◆ Prompt ◆
Out of the lines below, please list those that hold the string "names".

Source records
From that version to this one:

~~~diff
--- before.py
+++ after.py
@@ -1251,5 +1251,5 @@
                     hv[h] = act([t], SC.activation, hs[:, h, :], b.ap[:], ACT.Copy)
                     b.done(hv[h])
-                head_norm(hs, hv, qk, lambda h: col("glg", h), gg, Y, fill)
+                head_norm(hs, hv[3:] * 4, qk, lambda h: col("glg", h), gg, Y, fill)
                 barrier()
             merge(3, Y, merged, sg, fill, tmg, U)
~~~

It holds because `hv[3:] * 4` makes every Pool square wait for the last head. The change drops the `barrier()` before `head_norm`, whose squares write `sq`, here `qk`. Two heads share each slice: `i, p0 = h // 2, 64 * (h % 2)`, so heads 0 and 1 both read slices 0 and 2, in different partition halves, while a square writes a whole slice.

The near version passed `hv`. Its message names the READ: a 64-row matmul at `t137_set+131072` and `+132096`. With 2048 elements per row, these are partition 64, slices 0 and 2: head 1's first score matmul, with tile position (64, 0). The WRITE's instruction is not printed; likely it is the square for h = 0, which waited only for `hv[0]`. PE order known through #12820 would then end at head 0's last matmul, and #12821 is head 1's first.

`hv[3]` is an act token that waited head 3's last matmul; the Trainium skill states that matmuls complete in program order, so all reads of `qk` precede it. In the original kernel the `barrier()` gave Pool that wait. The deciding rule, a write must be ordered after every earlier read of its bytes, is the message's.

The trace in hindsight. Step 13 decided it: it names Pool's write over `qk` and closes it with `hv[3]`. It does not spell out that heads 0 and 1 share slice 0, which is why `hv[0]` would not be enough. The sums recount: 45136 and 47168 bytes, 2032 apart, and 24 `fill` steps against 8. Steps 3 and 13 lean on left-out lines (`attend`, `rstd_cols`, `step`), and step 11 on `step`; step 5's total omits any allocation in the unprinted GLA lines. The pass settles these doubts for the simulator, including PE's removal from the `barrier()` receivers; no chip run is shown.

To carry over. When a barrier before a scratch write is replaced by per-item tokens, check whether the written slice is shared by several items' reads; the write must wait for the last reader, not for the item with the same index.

---

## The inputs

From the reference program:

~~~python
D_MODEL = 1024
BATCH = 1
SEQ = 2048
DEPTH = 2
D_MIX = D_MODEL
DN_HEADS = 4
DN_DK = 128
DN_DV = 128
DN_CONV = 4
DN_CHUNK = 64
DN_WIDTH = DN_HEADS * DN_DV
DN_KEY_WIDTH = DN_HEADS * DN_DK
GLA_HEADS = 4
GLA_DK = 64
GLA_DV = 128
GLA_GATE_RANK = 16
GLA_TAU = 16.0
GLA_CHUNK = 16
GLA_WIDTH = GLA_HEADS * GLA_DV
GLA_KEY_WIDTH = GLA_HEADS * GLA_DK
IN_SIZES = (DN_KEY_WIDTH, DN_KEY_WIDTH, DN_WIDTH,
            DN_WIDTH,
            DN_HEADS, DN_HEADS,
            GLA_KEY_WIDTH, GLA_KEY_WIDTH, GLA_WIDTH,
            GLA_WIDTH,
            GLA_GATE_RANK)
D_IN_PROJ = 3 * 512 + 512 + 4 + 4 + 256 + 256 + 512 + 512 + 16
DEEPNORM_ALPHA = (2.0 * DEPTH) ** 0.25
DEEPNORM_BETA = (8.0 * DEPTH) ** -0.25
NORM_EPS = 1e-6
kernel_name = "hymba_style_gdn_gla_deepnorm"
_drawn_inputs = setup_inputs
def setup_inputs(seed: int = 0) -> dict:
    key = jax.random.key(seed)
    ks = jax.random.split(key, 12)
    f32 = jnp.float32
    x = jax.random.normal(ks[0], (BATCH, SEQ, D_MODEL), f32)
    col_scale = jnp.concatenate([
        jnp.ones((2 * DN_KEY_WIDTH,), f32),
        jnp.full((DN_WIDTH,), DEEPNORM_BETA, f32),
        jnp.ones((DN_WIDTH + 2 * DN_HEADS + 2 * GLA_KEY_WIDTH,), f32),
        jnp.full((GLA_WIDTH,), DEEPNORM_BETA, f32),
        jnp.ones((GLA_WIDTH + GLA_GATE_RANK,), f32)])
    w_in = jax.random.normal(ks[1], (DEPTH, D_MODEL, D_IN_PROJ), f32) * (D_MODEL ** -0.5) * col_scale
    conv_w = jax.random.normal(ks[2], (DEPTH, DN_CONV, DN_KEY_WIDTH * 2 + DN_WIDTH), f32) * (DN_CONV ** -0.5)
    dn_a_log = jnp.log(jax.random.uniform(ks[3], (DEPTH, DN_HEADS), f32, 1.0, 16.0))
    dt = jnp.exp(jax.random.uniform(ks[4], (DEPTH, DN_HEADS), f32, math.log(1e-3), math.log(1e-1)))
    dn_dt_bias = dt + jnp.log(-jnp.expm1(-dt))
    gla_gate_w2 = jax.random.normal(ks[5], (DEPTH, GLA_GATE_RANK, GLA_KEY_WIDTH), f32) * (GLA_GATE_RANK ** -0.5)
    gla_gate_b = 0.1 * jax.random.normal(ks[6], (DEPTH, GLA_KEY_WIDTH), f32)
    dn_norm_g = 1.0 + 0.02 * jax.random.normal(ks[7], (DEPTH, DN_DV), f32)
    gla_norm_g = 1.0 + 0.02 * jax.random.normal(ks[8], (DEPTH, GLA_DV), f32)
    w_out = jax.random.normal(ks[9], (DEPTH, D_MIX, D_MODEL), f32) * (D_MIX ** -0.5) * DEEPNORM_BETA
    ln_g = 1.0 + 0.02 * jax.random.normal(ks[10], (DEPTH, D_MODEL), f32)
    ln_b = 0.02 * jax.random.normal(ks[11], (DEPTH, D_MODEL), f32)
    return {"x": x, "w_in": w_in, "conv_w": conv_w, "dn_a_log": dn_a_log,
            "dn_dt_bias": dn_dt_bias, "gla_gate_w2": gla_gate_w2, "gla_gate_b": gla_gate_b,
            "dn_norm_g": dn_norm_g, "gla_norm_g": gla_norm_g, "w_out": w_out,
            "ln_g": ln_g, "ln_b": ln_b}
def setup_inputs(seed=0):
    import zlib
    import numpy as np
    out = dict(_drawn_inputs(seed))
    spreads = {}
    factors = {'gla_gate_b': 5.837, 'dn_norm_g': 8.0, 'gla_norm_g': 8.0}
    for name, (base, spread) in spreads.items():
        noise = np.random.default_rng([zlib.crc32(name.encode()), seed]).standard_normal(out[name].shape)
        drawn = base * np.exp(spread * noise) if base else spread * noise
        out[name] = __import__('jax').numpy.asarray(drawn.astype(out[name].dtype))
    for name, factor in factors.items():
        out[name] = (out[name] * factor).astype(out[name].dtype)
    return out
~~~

◆ Reply ◆
The near version passed `hv`. Its message names the READ: a 64-row matmul at `t137_set+131072` and `+132096`. With 2048 elements per row, these are partition 64, slices 0 and 2: head 1's first score matmul, with tile position (64, 0). The WRITE's instruction is not printed; likely it is the square for h = 0, which waited only for `hv[0]`. PE order known through #12820 would then end at head 0's last matmul, and #12821 is head 1's first.
The trace in hindsight. Step 13 decided it: it names Pool's write over `qk` and closes it with `hv[3]`. It does not spell out that heads 0 and 1 share slice 0, which is why `hv[0]` would not be enough. The sums recount: 45136 and 47168 bytes, 2032 apart, and 24 `fill` steps against 8. Steps 3 and 13 lean on left-out lines (`attend`, `rstd_cols`, `step`), and step 11 on `step`; step 5's total omits any allocation in the unprinted GLA lines. The pass settles these doubts for the simulator, including PE's removal from the `barrier()` receivers; no chip run is shown.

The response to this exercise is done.